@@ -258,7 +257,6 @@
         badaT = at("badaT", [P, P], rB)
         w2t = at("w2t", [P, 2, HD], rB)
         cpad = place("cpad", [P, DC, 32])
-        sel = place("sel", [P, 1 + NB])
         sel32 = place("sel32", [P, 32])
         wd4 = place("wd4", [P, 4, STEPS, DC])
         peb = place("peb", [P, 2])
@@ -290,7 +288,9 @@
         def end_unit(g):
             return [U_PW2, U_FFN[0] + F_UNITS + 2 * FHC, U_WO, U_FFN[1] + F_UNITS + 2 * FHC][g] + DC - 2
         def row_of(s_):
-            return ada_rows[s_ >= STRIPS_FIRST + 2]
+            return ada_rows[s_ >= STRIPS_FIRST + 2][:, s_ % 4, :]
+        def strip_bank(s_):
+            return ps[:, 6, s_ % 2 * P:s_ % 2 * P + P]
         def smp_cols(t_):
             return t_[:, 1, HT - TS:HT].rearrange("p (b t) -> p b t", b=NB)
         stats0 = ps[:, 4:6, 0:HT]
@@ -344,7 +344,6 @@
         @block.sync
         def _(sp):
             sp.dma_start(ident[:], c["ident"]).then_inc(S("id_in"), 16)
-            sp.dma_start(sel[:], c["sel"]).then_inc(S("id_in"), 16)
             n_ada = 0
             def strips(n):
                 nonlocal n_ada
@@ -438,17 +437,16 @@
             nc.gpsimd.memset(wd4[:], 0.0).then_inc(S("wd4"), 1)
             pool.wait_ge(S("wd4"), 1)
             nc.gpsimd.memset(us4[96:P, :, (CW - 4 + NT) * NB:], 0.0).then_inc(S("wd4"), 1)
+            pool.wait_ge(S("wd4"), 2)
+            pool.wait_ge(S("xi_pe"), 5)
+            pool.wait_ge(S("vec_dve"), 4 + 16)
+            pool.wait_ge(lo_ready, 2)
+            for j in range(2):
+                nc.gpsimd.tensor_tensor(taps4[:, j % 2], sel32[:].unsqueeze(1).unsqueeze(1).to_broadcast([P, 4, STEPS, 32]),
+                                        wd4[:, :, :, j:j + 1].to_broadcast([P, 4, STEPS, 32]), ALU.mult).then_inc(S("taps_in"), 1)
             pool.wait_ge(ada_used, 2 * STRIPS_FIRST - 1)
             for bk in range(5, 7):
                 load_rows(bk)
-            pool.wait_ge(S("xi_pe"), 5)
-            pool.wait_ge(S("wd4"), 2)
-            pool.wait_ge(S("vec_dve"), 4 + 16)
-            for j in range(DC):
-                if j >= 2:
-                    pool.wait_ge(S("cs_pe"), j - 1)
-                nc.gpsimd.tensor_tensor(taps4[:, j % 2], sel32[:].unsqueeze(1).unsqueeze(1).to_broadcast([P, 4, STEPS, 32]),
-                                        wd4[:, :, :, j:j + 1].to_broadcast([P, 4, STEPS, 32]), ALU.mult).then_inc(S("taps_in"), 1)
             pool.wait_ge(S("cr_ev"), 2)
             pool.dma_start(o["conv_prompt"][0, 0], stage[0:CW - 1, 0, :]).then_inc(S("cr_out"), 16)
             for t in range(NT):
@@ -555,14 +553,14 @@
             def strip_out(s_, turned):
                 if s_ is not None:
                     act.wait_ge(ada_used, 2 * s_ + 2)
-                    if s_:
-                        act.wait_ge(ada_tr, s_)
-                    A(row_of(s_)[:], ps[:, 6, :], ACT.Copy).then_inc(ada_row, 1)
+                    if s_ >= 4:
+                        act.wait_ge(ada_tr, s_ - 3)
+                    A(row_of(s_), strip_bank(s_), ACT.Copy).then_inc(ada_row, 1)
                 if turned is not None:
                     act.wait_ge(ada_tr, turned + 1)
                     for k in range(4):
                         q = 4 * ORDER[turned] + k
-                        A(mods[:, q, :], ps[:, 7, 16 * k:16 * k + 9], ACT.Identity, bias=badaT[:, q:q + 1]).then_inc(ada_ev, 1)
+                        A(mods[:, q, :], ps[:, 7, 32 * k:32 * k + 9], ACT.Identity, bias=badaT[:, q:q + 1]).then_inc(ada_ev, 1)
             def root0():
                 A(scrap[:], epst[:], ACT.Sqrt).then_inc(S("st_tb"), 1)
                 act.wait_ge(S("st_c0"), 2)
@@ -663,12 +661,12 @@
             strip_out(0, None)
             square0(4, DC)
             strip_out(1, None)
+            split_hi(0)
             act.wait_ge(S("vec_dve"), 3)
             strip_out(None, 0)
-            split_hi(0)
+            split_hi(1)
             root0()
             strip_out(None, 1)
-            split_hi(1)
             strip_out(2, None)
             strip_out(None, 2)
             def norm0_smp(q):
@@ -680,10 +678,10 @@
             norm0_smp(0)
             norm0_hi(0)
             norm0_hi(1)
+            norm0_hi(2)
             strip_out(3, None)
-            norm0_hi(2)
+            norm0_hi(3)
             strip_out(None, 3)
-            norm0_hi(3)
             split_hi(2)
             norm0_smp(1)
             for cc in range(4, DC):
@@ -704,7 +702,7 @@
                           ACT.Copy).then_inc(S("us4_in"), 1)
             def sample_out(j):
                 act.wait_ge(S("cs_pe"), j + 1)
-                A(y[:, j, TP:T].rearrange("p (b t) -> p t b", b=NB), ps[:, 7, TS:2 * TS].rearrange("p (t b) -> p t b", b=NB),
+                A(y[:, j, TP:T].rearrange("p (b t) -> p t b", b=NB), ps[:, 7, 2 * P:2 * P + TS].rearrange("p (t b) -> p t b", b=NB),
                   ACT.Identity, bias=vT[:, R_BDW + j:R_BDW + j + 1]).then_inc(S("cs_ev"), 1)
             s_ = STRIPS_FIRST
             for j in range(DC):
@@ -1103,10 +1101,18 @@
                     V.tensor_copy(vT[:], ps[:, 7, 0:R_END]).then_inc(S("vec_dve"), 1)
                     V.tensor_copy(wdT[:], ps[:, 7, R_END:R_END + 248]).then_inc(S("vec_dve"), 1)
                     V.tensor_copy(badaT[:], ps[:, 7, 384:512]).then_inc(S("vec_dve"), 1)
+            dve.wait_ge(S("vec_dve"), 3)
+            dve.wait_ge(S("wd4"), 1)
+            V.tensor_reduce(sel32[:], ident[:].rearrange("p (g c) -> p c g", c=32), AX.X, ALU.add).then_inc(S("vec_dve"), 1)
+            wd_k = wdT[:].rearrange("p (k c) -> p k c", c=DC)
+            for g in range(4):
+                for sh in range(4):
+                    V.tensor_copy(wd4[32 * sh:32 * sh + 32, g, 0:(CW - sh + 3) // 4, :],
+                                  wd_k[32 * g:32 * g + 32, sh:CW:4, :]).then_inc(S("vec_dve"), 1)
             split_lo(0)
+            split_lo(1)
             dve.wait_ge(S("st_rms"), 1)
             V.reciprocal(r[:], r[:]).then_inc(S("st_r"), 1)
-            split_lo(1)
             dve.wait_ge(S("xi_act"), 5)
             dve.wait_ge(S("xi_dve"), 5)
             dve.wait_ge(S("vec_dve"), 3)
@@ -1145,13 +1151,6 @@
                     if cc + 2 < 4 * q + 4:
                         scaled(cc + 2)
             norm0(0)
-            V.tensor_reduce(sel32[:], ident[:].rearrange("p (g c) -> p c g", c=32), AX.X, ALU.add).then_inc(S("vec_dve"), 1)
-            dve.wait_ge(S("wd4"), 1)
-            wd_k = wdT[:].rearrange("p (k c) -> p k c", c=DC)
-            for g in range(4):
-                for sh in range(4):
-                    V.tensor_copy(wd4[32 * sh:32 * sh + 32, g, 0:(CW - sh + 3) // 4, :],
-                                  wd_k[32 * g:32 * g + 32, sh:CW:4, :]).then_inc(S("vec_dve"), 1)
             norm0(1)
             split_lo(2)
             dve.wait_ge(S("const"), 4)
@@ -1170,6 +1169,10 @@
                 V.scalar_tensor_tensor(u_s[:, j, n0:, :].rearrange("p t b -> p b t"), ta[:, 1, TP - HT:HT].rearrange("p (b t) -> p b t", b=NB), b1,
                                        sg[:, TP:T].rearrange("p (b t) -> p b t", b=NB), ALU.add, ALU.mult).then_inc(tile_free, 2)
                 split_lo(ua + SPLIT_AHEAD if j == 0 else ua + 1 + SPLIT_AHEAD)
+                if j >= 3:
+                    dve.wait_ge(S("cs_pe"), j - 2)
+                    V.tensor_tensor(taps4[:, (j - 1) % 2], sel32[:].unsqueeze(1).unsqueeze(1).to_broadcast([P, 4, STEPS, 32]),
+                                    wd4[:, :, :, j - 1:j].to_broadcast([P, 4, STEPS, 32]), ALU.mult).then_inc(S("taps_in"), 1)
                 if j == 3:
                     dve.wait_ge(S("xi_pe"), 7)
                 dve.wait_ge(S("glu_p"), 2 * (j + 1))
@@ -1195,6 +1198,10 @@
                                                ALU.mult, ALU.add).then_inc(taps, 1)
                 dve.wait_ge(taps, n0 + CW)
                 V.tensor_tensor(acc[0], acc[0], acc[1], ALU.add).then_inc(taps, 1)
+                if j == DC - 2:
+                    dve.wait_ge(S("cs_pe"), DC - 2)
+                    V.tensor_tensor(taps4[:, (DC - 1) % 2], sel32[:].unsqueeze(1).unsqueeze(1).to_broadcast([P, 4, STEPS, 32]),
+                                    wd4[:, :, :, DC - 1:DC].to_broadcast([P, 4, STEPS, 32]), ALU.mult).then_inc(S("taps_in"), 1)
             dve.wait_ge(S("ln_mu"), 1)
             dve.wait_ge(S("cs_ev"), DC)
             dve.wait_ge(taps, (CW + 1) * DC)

..............................

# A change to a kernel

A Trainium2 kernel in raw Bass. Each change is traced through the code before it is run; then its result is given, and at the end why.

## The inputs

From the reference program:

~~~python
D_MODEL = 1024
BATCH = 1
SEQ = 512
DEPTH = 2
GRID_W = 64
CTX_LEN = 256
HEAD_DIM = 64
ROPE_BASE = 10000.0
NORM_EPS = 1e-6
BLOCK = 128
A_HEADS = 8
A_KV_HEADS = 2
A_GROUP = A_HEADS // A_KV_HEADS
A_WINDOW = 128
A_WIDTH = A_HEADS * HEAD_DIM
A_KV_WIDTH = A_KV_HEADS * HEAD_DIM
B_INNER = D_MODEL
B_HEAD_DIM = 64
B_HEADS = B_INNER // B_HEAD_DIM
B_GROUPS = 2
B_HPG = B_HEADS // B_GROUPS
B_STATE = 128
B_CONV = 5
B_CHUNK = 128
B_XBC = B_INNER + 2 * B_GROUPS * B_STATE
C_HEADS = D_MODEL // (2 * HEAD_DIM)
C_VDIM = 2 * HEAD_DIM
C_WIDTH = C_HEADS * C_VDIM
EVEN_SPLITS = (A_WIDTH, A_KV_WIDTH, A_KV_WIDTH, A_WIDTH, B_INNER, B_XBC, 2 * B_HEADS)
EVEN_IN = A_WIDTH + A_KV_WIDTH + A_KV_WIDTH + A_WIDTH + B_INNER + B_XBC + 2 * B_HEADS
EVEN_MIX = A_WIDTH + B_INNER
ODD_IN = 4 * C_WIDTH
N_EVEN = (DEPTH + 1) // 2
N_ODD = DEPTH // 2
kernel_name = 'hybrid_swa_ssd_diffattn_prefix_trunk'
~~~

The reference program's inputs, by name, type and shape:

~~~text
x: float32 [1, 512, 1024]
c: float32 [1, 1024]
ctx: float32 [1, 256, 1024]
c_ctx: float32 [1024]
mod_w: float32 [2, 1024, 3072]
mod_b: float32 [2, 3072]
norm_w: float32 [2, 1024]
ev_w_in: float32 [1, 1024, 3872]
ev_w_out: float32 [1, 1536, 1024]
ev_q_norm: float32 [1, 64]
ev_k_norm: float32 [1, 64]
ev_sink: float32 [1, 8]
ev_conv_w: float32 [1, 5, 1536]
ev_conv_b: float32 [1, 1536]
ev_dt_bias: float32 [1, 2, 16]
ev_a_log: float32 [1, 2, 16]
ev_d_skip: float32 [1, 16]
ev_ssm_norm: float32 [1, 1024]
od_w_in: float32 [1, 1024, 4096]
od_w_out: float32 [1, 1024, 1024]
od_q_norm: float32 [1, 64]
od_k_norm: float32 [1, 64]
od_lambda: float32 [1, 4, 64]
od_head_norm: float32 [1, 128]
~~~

..............................

> WORK ITEM: Which lines above hold the string "return"? Copy each of them.

> SOLUTION TO THIS EXERCISE:
             return [U_PW2, U_FFN[0] + F_UNITS + 2 * FHC, U_WO, U_FFN[1] + F_UNITS + 2 * FHC][g] + DC - 2
-            return ada_rows[s_ >= STRIPS_FIRST + 2]
+            return ada_rows[s_ >= STRIPS_FIRST + 2][:, s_ % 4, :]
+            return ps[:, 6, s_ % 2 * P:s_ % 2 * P + P]
             return t_[:, 1, HT - TS:HT].rearrange("p (b t) -> p b t", b=NB)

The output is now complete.